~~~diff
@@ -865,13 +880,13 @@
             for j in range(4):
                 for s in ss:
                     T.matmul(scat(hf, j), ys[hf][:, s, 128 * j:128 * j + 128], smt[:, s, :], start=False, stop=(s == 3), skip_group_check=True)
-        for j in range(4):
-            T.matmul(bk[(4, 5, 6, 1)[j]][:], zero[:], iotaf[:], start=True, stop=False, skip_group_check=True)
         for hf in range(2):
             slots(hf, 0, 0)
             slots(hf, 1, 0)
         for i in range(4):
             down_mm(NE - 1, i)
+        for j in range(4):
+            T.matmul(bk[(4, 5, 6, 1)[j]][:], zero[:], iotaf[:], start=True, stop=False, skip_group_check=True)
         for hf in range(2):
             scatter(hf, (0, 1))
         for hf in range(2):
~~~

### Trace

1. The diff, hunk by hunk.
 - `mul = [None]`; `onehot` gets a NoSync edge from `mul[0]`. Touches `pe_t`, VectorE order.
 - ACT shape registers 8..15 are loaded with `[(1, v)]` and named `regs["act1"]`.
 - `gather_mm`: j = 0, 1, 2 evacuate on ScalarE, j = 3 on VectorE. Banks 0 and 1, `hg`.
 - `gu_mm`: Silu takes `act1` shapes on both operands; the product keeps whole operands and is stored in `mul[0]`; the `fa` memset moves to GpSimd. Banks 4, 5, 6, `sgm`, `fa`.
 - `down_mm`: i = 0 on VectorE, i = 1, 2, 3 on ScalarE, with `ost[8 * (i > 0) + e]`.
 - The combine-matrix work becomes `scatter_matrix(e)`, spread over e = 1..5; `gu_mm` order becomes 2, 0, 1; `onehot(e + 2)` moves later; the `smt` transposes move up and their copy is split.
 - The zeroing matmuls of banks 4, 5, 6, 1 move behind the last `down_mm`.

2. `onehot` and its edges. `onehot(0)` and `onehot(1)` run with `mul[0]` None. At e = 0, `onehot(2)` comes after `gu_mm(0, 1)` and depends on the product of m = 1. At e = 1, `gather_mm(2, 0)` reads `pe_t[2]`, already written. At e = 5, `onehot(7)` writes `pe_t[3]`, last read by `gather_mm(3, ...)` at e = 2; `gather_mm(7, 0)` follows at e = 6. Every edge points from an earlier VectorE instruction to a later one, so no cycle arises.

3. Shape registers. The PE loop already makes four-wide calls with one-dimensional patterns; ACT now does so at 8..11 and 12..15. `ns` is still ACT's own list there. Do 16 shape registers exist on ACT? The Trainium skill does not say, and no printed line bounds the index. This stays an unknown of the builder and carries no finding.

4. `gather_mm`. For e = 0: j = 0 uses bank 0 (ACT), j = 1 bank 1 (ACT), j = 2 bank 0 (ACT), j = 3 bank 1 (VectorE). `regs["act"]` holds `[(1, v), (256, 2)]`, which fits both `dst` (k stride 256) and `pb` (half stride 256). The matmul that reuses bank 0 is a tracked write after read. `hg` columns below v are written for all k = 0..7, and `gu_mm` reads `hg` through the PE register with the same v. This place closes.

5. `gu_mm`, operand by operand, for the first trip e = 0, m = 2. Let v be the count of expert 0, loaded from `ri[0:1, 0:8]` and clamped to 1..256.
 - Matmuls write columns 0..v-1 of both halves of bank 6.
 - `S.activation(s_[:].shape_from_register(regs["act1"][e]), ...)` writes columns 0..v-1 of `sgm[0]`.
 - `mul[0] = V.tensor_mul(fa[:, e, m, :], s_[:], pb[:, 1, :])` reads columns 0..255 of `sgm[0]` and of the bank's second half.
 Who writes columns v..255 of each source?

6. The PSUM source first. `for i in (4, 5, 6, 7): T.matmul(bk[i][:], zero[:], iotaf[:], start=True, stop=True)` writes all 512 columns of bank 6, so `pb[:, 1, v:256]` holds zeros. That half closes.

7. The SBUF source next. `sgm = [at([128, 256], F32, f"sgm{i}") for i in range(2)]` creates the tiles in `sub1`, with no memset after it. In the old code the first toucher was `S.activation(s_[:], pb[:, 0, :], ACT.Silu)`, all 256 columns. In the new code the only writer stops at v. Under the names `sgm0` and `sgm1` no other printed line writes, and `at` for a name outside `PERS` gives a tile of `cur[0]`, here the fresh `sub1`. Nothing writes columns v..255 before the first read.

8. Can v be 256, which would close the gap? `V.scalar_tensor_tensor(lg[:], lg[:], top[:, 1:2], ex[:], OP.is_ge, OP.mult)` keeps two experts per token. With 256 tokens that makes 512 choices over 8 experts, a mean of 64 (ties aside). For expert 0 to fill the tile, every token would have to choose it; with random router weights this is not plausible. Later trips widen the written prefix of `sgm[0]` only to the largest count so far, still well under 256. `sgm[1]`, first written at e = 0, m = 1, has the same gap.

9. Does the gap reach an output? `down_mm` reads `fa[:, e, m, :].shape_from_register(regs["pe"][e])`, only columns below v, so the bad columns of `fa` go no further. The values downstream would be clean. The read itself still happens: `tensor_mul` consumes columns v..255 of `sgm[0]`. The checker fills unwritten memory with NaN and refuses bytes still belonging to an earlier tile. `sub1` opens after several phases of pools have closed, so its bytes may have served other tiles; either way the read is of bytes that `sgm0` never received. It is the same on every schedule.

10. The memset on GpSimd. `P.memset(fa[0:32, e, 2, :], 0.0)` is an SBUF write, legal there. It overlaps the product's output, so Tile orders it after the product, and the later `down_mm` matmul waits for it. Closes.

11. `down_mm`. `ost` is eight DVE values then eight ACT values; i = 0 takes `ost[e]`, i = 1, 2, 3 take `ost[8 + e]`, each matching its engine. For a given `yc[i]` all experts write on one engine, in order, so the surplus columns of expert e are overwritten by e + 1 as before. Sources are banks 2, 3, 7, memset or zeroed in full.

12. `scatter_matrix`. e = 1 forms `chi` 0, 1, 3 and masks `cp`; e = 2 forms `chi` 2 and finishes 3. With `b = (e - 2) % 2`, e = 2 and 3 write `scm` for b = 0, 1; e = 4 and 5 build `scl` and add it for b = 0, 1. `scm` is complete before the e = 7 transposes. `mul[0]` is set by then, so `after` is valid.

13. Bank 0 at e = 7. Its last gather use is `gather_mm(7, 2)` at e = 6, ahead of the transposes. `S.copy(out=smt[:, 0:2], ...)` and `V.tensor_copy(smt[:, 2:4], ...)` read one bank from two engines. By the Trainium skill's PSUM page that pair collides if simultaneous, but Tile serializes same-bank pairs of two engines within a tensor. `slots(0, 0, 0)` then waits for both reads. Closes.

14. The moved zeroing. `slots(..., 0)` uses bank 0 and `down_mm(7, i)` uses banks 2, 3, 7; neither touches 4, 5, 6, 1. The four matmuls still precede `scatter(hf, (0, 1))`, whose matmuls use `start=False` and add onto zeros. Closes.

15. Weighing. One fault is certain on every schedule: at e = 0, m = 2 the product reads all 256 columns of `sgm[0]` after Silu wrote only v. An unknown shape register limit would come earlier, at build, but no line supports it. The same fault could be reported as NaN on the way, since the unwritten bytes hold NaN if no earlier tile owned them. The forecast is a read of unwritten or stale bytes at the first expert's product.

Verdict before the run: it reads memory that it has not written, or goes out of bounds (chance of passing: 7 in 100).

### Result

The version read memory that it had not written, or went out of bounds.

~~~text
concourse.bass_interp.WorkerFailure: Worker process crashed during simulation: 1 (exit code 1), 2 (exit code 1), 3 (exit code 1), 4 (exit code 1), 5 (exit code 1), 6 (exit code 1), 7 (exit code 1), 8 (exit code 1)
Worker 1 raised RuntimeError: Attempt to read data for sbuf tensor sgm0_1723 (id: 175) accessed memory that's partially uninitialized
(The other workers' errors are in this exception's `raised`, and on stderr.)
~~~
+---+
▶ Task requirements
Line by line, restate the data exactly.

▶ The completed task
~~~diff
@@ -865,13 +880,13 @@
             for j in range(4):
                 for s in ss:
                     T.matmul(scat(hf, j), ys[hf][:, s, 128 * j:128 * j + 128], smt[:, s, :], start=False, stop=(s == 3), skip_group_check=True)
-        for j in range(4):
-            T.matmul(bk[(4, 5, 6, 1)[j]][:], zero[:], iotaf[:], start=True, stop=False, skip_group_check=True)
         for hf in range(2):
             slots(hf, 0, 0)
             slots(hf, 1, 0)
         for i in range(4):
             down_mm(NE - 1, i)
+        for j in range(4):
+            T.matmul(bk[(4, 5, 6, 1)[j]][:], zero[:], iotaf[:], start=True, stop=False, skip_group_check=True)
         for hf in range(2):
             scatter(hf, (0, 1))
         for hf in range(2):
~~~

### Trace

1. The diff, hunk by hunk.
 - `mul = [None]`; `onehot` gets a NoSync edge from `mul[0]`. Touches `pe_t`, VectorE order.
 - ACT shape registers 8..15 are loaded with `[(1, v)]` and named `regs["act1"]`.
 - `gather_mm`: j = 0, 1, 2 evacuate on ScalarE, j = 3 on VectorE. Banks 0 and 1, `hg`.
 - `gu_mm`: Silu takes `act1` shapes on both operands; the product keeps whole operands and is stored in `mul[0]`; the `fa` memset moves to GpSimd. Banks 4, 5, 6, `sgm`, `fa`.
 - `down_mm`: i = 0 on VectorE, i = 1, 2, 3 on ScalarE, with `ost[8 * (i > 0) + e]`.
 - The combine-matrix work becomes `scatter_matrix(e)`, spread over e = 1..5; `gu_mm` order becomes 2, 0, 1; `onehot(e + 2)` moves later; the `smt` transposes move up and their copy is split.
 - The zeroing matmuls of banks 4, 5, 6, 1 move behind the last `down_mm`.

2. `onehot` and its edges. `onehot(0)` and `onehot(1)` run with `mul[0]` None. At e = 0, `onehot(2)` comes after `gu_mm(0, 1)` and depends on the product of m = 1. At e = 1, `gather_mm(2, 0)` reads `pe_t[2]`, already written. At e = 5, `onehot(7)` writes `pe_t[3]`, last read by `gather_mm(3, ...)` at e = 2; `gather_mm(7, 0)` follows at e = 6. Every edge points from an earlier VectorE instruction to a later one, so no cycle arises.

3. Shape registers. The PE loop already makes four-wide calls with one-dimensional patterns; ACT now does so at 8..11 and 12..15. `ns` is still ACT's own list there. Do 16 shape registers exist on ACT? The Trainium skill does not say, and no printed line bounds the index. This stays an unknown of the builder and carries no finding.

4. `gather_mm`. For e = 0: j = 0 uses bank 0 (ACT), j = 1 bank 1 (ACT), j = 2 bank 0 (ACT), j = 3 bank 1 (VectorE). `regs["act"]` holds `[(1, v), (256, 2)]`, which fits both `dst` (k stride 256) and `pb` (half stride 256). The matmul that reuses bank 0 is a tracked write after read. `hg` columns below v are written for all k = 0..7, and `gu_mm` reads `hg` through the PE register with the same v. This place closes.

5. `gu_mm`, operand by operand, for the first trip e = 0, m = 2. Let v be the count of expert 0, loaded from `ri[0:1, 0:8]` and clamped to 1..256.
 - Matmuls write columns 0..v-1 of both halves of bank 6.
 - `S.activation(s_[:].shape_from_register(regs["act1"][e]), ...)` writes columns 0..v-1 of `sgm[0]`.
 - `mul[0] = V.tensor_mul(fa[:, e, m, :], s_[:], pb[:, 1, :])` reads columns 0..255 of `sgm[0]` and of the bank's second half.
 Who writes columns v..255 of each source?

6. The PSUM source first. `for i in (4, 5, 6, 7): T.matmul(bk[i][:], zero[:], iotaf[:], start=True, stop=True)` writes all 512 columns of bank 6, so `pb[:, 1, v:256]` holds zeros. That half closes.

7. The SBUF source next. `sgm = [at([128, 256], F32, f"sgm{i}") for i in range(2)]` creates the tiles in `sub1`, with no memset after it. In the old code the first toucher was `S.activation(s_[:], pb[:, 0, :], ACT.Silu)`, all 256 columns. In the new code the only writer stops at v. Under the names `sgm0` and `sgm1` no other printed line writes, and `at` for a name outside `PERS` gives a tile of `cur[0]`, here the fresh `sub1`. Nothing writes columns v..255 before the first read.

8. Can v be 256, which would close the gap? `V.scalar_tensor_tensor(lg[:], lg[:], top[:, 1:2], ex[:], OP.is_ge, OP.mult)` keeps two experts per token. With 256 tokens that makes 512 choices over 8 experts, a mean of 64 (ties aside). For expert 0 to fill the tile, every token would have to choose it; with random router weights this is not plausible. Later trips widen the written prefix of `sgm[0]` only to the largest count so far, still well under 256. `sgm[1]`, first written at e = 0, m = 1, has the same gap.

9. Does the gap reach an output? `down_mm` reads `fa[:, e, m, :].shape_from_register(regs["pe"][e])`, only columns below v, so the bad columns of `fa` go no further. The values downstream would be clean. The read itself still happens: `tensor_mul` consumes columns v..255 of `sgm[0]`. The checker fills unwritten memory with NaN and refuses bytes still belonging to an earlier tile. `sub1` opens after several phases of pools have closed, so its bytes may have served other tiles; either way the read is of bytes that `sgm0` never received. It is the same on every schedule.

10. The memset on GpSimd. `P.memset(fa[0:32, e, 2, :], 0.0)` is an SBUF write, legal there. It overlaps the product's output, so Tile orders it after the product, and the later `down_mm` matmul waits for it. Closes.

11. `down_mm`. `ost` is eight DVE values then eight ACT values; i = 0 takes `ost[e]`, i = 1, 2, 3 take `ost[8 + e]`, each matching its engine. For a given `yc[i]` all experts write on one engine, in order, so the surplus columns of expert e are overwritten by e + 1 as before. Sources are banks 2, 3, 7, memset or zeroed in full.

12. `scatter_matrix`. e = 1 forms `chi` 0, 1, 3 and masks `cp`; e = 2 forms `chi` 2 and finishes 3. With `b = (e - 2) % 2`, e = 2 and 3 write `scm` for b = 0, 1; e = 4 and 5 build `scl` and add it for b = 0, 1. `scm` is complete before the e = 7 transposes. `mul[0]` is set by then, so `after` is valid.

13. Bank 0 at e = 7. Its last gather use is `gather_mm(7, 2)` at e = 6, ahead of the transposes. `S.copy(out=smt[:, 0:2], ...)` and `V.tensor_copy(smt[:, 2:4], ...)` read one bank from two engines. By the Trainium skill's PSUM page that pair collides if simultaneous, but Tile serializes same-bank pairs of two engines within a tensor. `slots(0, 0, 0)` then waits for both reads. Closes.

14. The moved zeroing. `slots(..., 0)` uses bank 0 and `down_mm(7, i)` uses banks 2, 3, 7; neither touches 4, 5, 6, 1. The four matmuls still precede `scatter(hf, (0, 1))`, whose matmuls use `start=False` and add onto zeros. Closes.

15. Weighing. One fault is certain on every schedule: at e = 0, m = 2 the product reads all 256 columns of `sgm[0]` after Silu wrote only v. An unknown shape register limit would come earlier, at build, but no line supports it. The same fault could be reported as NaN on the way, since the unwritten bytes hold NaN if no earlier tile owned them. The forecast is a read of unwritten or stale bytes at the first expert's product.

Verdict before the run: it reads memory that it has not written, or goes out of bounds (chance of passing: 7 in 100).

### Result

The version read memory that it had not written, or went out of bounds.

~~~text
concourse.bass_interp.WorkerFailure: Worker process crashed during simulation: 1 (exit code 1), 2 (exit code 1), 3 (exit code 1), 4 (exit code 1), 5 (exit code 1), 6 (exit code 1), 7 (exit code 1), 8 (exit code 1)
Worker 1 raised RuntimeError: Attempt to read data for sbuf tensor sgm0_1723 (id: 175) accessed memory that's partially uninitialized
(The other workers' errors are in this exception's `raised`, and on stderr.)
~~~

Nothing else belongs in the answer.